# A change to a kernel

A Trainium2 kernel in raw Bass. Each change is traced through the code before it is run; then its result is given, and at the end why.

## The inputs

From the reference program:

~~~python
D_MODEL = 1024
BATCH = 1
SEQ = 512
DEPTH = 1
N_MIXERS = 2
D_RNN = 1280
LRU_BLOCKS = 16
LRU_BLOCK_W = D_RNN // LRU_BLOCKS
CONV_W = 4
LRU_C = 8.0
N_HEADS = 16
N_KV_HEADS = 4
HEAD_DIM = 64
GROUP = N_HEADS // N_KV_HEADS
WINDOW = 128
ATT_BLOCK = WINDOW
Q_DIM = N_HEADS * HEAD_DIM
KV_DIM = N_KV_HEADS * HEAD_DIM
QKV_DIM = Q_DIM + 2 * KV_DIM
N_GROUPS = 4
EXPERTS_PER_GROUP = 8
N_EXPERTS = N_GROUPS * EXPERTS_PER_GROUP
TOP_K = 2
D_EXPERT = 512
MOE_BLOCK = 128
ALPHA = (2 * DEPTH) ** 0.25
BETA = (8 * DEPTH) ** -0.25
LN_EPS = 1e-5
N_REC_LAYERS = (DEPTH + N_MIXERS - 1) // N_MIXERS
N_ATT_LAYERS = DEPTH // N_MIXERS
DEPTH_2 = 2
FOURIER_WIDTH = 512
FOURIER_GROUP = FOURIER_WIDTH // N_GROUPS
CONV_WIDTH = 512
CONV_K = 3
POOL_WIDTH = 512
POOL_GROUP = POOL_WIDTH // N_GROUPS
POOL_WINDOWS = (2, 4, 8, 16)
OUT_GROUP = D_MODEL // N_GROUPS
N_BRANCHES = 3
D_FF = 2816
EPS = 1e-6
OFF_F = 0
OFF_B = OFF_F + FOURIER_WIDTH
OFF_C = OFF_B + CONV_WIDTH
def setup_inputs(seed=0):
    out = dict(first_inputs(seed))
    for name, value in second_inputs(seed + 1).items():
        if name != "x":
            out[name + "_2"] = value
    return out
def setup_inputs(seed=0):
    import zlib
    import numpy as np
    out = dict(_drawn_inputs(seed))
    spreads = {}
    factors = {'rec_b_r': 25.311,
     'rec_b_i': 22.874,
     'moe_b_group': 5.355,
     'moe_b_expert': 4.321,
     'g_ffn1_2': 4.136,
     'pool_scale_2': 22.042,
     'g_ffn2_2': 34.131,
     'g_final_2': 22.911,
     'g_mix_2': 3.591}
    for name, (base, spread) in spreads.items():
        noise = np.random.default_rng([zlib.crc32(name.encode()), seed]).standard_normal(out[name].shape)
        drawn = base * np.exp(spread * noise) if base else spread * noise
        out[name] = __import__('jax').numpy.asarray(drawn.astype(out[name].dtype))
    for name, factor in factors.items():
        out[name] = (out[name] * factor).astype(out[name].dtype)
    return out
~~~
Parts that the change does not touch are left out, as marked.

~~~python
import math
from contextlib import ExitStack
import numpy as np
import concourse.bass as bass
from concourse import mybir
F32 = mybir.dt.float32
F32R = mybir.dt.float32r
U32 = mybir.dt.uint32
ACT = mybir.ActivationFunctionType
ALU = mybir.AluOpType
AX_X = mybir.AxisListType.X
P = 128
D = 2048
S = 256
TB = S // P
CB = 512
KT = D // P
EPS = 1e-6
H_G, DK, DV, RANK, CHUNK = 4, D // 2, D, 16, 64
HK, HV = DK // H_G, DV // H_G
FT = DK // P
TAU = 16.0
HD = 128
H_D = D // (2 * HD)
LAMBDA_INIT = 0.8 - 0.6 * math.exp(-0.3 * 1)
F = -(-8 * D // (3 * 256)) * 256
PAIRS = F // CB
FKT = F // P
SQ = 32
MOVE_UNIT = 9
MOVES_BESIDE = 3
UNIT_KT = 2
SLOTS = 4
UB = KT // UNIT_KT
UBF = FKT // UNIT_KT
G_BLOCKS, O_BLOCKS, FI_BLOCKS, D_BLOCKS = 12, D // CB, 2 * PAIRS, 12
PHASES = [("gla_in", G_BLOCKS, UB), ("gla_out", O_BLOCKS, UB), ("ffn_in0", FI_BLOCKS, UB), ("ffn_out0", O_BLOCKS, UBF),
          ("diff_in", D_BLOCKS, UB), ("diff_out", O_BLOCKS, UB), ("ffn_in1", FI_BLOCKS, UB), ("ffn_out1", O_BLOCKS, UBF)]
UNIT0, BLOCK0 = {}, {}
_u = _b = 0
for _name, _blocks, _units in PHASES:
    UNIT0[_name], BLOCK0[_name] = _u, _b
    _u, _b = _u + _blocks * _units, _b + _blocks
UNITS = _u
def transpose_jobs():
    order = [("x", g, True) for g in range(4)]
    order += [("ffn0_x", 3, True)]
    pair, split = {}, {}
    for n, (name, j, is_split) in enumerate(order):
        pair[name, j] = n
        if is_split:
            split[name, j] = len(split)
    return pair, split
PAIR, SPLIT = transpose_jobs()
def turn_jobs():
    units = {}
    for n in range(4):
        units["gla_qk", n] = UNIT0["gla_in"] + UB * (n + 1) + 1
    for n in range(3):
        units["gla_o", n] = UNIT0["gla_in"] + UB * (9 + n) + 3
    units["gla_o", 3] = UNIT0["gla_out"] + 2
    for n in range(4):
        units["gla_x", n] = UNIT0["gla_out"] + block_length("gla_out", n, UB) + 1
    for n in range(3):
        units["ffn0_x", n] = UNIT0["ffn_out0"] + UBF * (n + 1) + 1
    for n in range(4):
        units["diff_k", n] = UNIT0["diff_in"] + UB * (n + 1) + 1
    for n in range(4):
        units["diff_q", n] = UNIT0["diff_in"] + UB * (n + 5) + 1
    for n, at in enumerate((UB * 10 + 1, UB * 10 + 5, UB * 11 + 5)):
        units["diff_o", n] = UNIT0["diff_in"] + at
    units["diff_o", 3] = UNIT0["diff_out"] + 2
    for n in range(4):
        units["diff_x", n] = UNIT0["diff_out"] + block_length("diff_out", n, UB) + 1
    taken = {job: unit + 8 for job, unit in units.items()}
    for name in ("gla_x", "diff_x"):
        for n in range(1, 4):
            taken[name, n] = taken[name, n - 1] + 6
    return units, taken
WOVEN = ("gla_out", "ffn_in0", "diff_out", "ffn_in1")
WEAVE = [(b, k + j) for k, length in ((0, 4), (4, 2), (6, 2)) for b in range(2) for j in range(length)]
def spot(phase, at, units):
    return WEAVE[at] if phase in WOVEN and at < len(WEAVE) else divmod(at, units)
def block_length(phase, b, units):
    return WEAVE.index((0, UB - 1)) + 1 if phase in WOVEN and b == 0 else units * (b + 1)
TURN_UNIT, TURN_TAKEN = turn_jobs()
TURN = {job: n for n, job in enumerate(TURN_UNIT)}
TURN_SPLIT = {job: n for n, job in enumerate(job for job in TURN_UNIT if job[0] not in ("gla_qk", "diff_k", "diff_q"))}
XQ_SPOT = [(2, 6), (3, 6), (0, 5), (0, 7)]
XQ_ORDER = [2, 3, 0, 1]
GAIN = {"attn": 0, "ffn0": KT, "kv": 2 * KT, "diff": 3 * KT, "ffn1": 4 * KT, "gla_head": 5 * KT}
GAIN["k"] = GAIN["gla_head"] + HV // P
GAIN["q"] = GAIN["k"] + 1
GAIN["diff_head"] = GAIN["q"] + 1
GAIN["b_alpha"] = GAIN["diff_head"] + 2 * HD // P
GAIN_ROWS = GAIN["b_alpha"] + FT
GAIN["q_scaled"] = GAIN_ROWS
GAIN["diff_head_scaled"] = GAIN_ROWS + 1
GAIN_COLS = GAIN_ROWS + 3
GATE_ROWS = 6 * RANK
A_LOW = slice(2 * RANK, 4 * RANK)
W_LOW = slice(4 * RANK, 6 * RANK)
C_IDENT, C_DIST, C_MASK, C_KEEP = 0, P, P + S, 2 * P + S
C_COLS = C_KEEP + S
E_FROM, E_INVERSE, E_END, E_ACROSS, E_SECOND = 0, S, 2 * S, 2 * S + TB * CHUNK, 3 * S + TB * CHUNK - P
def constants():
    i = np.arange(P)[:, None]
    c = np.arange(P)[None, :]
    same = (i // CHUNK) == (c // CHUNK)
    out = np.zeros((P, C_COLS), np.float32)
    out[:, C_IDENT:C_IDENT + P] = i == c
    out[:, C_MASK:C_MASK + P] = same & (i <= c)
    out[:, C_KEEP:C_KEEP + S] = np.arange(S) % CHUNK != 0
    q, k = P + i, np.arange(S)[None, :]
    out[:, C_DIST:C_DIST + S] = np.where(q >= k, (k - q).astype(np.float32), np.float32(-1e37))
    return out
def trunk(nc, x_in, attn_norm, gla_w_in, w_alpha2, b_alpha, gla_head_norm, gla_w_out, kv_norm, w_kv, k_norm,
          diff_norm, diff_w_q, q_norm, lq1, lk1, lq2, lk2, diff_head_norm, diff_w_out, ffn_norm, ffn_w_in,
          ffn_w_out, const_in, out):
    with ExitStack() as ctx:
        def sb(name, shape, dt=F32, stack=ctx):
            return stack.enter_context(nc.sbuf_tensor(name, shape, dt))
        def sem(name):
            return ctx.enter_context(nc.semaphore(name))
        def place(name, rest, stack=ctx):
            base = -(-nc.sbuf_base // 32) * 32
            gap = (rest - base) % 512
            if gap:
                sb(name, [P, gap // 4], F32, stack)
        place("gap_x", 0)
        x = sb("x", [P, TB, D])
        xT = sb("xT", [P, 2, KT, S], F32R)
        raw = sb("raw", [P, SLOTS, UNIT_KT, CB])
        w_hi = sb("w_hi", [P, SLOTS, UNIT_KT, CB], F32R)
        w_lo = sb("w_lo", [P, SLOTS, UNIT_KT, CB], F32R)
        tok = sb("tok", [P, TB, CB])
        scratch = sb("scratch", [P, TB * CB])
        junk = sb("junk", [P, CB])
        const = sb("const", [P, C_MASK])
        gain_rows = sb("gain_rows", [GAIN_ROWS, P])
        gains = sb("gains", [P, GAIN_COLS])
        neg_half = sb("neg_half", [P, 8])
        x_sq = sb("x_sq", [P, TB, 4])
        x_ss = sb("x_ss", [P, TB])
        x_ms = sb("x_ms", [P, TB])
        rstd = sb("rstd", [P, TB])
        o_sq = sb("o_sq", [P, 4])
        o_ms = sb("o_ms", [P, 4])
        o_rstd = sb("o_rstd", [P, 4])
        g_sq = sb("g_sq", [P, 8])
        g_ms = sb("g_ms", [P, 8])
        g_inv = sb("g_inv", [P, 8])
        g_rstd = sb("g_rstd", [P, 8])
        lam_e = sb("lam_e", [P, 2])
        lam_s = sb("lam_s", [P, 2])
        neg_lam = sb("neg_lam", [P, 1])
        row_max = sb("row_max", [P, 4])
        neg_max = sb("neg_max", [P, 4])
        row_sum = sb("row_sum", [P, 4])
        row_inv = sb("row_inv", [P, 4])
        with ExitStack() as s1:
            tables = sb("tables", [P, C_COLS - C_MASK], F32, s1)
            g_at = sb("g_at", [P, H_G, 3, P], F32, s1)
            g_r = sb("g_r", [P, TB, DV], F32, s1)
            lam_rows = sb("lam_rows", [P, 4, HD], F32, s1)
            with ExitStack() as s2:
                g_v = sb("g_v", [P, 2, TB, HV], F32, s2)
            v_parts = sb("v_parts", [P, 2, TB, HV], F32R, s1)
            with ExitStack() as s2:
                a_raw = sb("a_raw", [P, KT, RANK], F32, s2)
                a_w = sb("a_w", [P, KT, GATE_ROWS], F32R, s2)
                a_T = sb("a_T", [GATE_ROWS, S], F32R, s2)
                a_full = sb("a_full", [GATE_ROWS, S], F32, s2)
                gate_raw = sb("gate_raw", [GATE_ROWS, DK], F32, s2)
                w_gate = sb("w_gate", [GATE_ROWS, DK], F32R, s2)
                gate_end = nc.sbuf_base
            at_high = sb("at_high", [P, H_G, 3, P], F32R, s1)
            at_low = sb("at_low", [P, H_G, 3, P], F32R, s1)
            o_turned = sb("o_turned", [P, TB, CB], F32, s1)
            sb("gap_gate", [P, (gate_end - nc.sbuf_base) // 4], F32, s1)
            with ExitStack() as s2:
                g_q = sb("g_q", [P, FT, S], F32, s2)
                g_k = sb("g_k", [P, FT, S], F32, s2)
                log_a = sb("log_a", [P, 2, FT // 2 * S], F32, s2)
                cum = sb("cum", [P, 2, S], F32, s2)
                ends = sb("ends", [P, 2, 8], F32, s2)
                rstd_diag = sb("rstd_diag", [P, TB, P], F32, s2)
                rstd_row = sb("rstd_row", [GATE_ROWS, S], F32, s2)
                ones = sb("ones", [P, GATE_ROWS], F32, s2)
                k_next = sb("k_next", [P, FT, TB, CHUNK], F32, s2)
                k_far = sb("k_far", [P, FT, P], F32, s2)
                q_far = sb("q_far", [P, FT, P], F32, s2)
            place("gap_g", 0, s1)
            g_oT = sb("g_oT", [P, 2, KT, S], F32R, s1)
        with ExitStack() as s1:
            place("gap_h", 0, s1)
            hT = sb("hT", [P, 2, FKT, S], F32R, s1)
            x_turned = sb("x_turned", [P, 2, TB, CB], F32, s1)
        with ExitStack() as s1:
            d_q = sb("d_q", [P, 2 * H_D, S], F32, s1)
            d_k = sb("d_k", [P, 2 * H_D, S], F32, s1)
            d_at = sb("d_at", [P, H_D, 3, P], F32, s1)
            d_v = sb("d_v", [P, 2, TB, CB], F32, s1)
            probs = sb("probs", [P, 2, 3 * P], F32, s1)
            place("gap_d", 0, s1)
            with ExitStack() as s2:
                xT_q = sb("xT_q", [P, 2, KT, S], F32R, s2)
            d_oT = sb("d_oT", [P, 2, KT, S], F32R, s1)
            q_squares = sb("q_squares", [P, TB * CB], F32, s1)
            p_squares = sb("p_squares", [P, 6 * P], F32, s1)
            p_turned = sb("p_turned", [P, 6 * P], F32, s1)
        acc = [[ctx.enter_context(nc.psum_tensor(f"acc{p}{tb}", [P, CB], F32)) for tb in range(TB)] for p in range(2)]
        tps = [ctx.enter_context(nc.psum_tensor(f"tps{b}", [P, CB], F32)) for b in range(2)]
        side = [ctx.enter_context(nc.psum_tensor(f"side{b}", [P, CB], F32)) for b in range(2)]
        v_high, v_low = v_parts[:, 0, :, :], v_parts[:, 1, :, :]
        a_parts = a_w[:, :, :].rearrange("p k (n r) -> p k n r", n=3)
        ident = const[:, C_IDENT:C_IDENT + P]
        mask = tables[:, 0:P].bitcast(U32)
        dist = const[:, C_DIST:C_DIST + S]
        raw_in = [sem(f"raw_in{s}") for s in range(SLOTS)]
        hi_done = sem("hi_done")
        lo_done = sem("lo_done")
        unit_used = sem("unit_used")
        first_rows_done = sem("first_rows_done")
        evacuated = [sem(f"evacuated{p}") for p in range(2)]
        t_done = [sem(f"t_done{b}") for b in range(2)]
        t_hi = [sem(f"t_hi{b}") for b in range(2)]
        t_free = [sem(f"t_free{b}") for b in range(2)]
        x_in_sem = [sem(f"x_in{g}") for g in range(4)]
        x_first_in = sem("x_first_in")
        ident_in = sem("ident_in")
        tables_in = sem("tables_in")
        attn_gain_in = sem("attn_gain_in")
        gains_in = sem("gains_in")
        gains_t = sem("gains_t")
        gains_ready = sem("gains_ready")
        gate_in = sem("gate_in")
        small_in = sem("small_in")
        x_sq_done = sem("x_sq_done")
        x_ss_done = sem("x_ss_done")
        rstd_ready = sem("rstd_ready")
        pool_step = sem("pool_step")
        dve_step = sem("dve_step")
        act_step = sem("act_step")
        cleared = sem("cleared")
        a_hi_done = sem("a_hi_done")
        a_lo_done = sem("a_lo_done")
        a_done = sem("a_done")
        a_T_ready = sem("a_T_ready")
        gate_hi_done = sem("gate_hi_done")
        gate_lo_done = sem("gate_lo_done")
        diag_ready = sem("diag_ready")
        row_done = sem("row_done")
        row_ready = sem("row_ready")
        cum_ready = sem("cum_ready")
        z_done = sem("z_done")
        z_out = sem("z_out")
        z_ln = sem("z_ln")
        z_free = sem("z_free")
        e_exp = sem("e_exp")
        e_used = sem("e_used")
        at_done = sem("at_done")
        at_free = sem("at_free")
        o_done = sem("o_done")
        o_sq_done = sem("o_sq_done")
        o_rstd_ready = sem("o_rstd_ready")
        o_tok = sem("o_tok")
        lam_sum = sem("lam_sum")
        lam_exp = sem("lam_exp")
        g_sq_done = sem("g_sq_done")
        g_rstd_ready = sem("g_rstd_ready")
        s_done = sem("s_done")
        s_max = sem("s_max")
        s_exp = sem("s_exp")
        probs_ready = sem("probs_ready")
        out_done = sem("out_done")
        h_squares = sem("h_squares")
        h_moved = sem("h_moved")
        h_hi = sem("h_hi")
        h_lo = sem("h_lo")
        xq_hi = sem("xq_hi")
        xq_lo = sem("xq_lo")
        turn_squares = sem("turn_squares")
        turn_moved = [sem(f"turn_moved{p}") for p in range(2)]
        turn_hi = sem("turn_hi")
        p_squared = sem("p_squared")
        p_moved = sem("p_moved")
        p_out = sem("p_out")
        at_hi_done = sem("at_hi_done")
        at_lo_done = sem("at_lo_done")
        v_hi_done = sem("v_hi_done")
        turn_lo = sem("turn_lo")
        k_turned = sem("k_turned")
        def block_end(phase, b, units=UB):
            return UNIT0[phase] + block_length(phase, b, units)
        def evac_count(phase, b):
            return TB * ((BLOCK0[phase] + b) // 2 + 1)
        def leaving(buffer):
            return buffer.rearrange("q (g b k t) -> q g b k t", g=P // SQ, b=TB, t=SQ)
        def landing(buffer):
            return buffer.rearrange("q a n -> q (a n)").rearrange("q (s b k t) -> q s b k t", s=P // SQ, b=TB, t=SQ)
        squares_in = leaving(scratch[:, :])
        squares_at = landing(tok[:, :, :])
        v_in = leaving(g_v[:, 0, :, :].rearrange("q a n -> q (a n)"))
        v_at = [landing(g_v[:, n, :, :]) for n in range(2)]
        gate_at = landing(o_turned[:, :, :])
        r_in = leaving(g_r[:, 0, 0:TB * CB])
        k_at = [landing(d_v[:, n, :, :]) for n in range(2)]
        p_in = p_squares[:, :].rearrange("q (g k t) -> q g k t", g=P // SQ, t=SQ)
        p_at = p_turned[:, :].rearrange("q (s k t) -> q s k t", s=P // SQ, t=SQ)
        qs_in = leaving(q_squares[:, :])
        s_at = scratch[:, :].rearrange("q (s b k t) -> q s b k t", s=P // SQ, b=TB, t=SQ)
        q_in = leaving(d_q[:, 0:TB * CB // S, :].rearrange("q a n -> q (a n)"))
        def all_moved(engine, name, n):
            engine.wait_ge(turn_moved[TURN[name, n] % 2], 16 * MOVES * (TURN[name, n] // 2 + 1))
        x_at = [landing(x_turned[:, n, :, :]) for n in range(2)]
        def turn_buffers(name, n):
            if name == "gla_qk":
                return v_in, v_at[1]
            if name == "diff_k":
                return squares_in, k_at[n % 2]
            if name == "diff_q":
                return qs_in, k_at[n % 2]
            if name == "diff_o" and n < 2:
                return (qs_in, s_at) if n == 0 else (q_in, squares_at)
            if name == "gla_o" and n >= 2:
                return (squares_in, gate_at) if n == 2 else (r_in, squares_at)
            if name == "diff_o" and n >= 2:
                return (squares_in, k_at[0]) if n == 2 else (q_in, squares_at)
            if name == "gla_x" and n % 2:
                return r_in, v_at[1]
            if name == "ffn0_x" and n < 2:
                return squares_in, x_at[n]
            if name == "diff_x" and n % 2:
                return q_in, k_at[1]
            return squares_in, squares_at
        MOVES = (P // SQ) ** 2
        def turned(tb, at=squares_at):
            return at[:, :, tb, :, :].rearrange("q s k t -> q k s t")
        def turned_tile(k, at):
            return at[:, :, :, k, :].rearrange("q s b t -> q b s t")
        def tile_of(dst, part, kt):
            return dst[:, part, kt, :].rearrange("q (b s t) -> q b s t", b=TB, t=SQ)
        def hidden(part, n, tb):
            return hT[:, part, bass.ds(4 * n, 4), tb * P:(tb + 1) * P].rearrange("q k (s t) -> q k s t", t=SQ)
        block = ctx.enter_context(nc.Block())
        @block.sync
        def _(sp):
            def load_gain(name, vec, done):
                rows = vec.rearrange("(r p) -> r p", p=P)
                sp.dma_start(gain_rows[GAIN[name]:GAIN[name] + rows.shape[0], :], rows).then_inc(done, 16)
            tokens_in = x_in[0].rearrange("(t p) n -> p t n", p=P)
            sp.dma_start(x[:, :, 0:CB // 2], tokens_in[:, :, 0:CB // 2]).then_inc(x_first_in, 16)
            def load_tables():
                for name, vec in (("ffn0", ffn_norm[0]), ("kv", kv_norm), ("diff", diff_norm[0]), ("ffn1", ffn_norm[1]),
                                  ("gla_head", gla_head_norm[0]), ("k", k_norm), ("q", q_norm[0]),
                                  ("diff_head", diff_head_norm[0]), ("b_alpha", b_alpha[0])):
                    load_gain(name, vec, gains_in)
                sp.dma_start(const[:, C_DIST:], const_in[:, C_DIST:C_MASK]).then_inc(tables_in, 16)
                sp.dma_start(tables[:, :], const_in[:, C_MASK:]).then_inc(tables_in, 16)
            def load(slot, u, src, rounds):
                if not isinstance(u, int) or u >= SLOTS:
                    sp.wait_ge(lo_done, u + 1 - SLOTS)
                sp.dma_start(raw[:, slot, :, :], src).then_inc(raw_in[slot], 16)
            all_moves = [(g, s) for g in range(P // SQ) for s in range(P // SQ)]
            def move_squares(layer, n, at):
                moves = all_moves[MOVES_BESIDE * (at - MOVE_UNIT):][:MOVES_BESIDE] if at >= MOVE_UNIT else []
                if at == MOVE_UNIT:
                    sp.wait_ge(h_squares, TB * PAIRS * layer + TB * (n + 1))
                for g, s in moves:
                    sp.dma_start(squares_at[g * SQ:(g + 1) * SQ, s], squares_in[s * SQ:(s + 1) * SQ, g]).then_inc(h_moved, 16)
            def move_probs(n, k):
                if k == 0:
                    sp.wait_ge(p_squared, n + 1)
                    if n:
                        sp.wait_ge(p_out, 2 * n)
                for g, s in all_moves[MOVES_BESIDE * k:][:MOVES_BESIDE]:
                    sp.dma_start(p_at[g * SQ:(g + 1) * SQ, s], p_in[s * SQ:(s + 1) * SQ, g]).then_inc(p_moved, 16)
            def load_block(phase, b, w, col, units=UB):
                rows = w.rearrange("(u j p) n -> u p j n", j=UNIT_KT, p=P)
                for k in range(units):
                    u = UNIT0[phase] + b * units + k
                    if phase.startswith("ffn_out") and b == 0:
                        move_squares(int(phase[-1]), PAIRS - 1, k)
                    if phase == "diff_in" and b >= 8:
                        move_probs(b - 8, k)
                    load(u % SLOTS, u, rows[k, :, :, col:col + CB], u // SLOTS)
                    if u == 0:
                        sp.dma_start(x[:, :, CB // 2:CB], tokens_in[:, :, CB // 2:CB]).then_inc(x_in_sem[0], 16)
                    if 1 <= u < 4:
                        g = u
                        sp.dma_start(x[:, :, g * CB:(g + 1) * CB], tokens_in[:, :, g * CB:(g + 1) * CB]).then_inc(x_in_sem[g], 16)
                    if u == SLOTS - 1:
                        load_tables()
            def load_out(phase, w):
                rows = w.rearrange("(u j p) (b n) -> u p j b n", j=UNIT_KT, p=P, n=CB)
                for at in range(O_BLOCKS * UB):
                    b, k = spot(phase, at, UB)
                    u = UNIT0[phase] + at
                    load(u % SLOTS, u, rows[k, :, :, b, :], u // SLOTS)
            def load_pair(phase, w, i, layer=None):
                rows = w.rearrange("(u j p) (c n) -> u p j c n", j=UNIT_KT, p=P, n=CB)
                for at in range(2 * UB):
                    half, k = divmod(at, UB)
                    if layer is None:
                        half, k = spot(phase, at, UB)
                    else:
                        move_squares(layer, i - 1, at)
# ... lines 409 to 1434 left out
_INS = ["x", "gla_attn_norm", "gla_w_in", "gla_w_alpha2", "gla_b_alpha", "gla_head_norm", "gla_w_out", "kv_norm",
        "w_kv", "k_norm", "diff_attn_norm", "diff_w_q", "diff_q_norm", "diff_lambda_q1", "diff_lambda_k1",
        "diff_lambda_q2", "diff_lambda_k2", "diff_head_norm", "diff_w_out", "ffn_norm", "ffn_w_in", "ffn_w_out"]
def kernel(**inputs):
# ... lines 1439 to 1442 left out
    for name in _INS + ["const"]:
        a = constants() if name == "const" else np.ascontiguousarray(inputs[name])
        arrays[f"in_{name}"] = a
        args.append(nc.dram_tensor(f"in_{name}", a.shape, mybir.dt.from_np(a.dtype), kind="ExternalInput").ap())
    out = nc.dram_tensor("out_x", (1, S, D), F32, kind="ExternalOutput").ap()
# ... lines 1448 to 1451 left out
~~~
· · · · ·
[Activity]:
Return the span of lines in the data above that opens at the line with "return (qs_in, s_at)" and closes at the line with "MOVES = (P // SQ) ** 2", exactly, ends included, nothing else.

[Response to the exercise]:
                return (qs_in, s_at) if n == 0 else (q_in, squares_at)
            if name == "gla_o" and n >= 2:
                return (squares_in, gate_at) if n == 2 else (r_in, squares_at)
            if name == "diff_o" and n >= 2:
                return (squares_in, k_at[0]) if n == 2 else (q_in, squares_at)
            if name == "gla_x" and n % 2:
                return r_in, v_at[1]
            if name == "ffn0_x" and n < 2:
                return squares_in, x_at[n]
            if name == "diff_x" and n % 2:
                return q_in, k_at[1]
            return squares_in, squares_at
        MOVES = (P // SQ) ** 2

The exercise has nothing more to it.